TO DO: Check the data underneath for lines holding the word "GpSimd", and state only how many you find.
BEGIN DATASET ENTRIES
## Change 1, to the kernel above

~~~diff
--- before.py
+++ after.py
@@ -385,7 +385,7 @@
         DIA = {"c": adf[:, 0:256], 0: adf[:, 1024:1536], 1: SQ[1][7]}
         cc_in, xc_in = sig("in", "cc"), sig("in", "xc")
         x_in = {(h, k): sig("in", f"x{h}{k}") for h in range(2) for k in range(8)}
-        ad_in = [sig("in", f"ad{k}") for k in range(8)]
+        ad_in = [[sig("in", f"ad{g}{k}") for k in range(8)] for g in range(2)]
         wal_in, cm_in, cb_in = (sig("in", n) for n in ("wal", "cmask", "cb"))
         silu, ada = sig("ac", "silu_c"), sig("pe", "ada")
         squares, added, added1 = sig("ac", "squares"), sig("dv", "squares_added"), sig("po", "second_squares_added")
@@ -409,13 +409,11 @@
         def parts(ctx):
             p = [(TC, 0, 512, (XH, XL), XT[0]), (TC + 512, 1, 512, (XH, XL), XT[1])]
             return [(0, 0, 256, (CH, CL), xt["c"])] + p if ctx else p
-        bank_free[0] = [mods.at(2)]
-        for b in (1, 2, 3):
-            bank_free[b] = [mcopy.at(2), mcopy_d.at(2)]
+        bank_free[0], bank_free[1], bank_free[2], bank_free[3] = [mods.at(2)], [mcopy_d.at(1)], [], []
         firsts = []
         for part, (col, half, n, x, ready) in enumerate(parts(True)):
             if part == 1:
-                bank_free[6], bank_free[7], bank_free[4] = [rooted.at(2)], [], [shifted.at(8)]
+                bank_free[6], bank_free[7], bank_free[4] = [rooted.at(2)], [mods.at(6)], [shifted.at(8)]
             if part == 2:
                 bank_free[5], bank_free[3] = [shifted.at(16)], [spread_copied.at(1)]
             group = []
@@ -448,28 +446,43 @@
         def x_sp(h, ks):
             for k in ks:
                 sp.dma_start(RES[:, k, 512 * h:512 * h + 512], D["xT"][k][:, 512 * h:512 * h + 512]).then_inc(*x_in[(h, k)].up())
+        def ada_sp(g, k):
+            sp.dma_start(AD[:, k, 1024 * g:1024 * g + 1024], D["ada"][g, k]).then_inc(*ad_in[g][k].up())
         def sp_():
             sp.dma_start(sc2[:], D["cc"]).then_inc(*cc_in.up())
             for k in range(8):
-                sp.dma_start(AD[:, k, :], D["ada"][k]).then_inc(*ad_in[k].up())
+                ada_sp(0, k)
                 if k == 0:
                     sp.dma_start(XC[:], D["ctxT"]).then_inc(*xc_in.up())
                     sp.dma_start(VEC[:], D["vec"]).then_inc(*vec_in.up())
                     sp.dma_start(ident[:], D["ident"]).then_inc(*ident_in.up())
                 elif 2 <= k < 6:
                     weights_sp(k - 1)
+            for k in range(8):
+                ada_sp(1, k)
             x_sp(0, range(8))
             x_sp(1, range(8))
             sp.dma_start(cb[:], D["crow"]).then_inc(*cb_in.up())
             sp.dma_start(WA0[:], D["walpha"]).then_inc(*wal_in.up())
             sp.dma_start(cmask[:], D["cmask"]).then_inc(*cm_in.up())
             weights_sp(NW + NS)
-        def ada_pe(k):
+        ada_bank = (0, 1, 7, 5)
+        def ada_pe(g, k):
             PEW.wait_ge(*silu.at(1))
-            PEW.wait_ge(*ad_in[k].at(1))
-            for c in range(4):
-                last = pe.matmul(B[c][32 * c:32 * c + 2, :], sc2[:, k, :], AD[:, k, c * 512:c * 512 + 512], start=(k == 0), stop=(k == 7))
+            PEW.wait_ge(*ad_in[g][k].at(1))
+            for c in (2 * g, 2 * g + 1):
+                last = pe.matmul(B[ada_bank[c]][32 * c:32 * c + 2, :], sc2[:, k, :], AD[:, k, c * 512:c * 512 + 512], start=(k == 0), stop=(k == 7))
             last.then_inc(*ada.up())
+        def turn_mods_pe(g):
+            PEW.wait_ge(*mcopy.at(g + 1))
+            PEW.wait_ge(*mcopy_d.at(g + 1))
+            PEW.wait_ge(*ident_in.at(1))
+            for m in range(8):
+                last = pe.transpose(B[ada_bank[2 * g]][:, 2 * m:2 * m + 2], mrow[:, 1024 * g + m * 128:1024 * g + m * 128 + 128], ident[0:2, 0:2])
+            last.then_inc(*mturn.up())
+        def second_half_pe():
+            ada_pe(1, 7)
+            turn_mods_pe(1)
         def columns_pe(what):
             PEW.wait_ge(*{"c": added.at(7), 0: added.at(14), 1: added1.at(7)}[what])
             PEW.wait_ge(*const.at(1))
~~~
END DATASET ENTRIES
BEGIN DATASET ENTRIES
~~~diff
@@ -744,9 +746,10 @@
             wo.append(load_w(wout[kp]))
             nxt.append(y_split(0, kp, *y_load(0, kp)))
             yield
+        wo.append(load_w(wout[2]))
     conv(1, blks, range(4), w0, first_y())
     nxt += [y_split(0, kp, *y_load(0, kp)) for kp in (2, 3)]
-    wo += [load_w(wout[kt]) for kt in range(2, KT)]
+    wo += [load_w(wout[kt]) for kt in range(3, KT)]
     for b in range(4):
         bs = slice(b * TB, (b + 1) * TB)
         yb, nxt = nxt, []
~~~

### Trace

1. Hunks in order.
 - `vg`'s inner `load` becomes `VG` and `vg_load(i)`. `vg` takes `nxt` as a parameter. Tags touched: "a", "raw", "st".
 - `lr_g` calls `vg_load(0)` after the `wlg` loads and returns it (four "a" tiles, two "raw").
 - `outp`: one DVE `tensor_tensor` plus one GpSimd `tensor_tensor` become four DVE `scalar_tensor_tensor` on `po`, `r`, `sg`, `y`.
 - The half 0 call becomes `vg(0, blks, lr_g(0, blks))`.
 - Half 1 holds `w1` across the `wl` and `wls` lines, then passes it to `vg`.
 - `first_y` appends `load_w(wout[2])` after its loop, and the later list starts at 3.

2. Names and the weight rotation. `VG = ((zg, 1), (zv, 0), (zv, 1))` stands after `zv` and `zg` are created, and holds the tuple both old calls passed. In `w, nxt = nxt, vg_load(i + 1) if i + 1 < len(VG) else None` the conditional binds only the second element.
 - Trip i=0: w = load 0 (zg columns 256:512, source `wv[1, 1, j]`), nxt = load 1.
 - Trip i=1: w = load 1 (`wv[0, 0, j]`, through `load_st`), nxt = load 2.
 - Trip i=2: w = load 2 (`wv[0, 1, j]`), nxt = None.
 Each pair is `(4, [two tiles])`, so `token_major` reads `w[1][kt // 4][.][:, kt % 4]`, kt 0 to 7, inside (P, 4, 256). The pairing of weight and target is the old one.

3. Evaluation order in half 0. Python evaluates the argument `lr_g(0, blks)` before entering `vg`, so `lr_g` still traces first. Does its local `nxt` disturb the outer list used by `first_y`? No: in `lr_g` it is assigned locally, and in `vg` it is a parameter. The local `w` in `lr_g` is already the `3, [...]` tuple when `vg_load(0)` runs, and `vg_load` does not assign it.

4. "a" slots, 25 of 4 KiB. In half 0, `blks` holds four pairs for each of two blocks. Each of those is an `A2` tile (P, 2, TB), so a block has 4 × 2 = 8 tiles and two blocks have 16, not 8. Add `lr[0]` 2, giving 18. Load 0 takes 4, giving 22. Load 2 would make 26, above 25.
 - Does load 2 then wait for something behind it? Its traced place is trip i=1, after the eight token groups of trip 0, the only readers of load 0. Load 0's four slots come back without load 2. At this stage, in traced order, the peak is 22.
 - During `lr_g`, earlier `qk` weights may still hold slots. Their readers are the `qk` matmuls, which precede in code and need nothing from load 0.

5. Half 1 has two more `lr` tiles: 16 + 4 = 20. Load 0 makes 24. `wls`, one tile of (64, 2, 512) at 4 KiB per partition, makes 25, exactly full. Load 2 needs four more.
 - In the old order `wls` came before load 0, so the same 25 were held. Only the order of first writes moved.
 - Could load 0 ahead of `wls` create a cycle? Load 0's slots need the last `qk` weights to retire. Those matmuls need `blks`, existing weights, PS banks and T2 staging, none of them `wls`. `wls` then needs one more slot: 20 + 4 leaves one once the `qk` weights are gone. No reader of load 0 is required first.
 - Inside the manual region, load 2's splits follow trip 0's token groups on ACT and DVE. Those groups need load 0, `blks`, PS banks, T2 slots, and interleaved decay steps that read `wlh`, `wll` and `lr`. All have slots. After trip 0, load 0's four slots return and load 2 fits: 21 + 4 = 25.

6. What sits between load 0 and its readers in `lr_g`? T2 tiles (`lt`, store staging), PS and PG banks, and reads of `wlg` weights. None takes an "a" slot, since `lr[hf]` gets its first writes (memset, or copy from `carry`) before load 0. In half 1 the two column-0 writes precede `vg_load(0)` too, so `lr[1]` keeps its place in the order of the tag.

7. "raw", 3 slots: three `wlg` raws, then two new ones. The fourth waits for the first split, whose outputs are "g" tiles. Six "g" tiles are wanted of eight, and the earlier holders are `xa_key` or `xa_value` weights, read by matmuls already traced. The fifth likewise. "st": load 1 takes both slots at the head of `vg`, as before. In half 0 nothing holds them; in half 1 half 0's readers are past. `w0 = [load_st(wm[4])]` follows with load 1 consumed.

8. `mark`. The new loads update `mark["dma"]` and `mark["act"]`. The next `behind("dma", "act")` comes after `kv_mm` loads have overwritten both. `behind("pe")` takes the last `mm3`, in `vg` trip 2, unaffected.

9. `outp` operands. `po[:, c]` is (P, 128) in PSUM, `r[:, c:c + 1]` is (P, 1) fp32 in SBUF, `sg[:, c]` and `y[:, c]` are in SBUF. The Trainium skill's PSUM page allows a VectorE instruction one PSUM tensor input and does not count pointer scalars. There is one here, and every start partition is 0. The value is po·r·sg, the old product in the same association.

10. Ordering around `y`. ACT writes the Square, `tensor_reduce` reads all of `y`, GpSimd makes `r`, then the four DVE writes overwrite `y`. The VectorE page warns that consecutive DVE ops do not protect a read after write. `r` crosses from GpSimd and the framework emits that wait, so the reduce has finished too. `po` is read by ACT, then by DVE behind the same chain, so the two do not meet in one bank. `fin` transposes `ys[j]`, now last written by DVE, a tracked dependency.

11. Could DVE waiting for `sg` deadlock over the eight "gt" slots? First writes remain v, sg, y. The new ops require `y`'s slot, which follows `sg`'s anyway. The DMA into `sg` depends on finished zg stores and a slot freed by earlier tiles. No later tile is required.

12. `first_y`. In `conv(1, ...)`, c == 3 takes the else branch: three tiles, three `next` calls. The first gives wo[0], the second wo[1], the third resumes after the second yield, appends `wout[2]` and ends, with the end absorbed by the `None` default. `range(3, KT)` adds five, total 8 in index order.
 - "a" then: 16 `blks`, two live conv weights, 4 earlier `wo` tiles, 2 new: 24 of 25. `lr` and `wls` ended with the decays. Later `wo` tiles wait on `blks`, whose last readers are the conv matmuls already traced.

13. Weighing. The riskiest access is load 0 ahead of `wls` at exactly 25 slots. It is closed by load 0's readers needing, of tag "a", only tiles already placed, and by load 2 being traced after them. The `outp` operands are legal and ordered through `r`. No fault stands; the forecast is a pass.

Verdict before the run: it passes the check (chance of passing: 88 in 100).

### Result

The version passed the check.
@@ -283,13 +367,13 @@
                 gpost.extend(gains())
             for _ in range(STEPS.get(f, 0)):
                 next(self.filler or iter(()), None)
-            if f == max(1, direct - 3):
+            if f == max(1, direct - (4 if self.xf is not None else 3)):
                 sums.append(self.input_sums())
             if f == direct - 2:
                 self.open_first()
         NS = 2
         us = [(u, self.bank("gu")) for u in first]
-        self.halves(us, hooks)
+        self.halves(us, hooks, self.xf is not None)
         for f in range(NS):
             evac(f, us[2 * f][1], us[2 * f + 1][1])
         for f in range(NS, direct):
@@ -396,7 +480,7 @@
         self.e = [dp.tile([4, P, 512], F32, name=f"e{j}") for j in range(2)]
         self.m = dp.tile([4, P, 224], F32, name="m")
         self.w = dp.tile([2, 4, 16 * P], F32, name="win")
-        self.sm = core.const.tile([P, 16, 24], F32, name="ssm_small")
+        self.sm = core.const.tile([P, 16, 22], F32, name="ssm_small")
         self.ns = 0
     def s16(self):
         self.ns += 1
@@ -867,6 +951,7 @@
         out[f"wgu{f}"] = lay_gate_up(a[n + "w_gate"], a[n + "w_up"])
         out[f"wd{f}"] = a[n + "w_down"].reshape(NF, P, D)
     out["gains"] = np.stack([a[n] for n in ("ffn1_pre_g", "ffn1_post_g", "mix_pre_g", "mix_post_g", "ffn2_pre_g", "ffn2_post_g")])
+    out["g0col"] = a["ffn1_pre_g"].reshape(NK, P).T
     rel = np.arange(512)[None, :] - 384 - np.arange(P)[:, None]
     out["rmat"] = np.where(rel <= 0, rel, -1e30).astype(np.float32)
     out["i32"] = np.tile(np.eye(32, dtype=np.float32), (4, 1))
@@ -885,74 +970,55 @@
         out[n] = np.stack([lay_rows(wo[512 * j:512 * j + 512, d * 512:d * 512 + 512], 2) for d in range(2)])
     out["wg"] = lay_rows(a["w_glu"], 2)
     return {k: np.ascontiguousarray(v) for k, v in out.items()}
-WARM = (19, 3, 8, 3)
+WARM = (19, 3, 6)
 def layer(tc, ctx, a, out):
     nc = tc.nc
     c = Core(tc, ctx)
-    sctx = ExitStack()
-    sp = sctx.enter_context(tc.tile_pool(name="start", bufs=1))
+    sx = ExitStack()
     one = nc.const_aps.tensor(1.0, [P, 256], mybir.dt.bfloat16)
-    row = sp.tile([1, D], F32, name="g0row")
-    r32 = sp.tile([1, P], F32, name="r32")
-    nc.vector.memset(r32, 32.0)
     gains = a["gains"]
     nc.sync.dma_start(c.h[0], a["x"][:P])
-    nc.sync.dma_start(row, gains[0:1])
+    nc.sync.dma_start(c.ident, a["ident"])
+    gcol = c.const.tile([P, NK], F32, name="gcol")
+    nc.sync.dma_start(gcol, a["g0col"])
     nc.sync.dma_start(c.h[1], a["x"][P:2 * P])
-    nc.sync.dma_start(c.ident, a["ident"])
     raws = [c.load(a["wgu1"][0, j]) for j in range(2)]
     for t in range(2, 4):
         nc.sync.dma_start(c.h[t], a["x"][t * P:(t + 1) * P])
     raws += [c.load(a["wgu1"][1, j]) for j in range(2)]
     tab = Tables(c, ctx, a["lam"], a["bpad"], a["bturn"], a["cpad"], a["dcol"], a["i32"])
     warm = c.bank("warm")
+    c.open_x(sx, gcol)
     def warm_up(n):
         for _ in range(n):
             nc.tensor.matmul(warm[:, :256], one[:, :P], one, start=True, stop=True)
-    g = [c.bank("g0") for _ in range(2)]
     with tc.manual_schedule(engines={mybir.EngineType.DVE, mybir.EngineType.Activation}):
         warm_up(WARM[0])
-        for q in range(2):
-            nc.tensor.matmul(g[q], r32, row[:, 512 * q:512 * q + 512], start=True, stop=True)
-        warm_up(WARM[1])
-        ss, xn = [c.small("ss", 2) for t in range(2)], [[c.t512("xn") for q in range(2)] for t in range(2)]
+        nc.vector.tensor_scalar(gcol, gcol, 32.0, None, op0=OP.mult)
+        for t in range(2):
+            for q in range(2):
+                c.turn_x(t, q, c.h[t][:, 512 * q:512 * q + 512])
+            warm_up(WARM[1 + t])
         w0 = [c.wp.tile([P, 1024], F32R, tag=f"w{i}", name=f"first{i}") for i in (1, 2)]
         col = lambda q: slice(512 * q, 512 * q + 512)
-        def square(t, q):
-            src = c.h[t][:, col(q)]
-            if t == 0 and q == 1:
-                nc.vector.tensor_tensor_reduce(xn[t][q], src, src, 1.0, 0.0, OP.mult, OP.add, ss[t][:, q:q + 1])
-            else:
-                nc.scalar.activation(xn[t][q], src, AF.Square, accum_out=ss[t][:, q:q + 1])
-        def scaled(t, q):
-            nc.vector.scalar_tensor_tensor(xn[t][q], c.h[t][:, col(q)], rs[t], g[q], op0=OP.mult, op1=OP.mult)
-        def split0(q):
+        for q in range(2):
END DATASET ENTRIES
YOUR SOLUTION: 2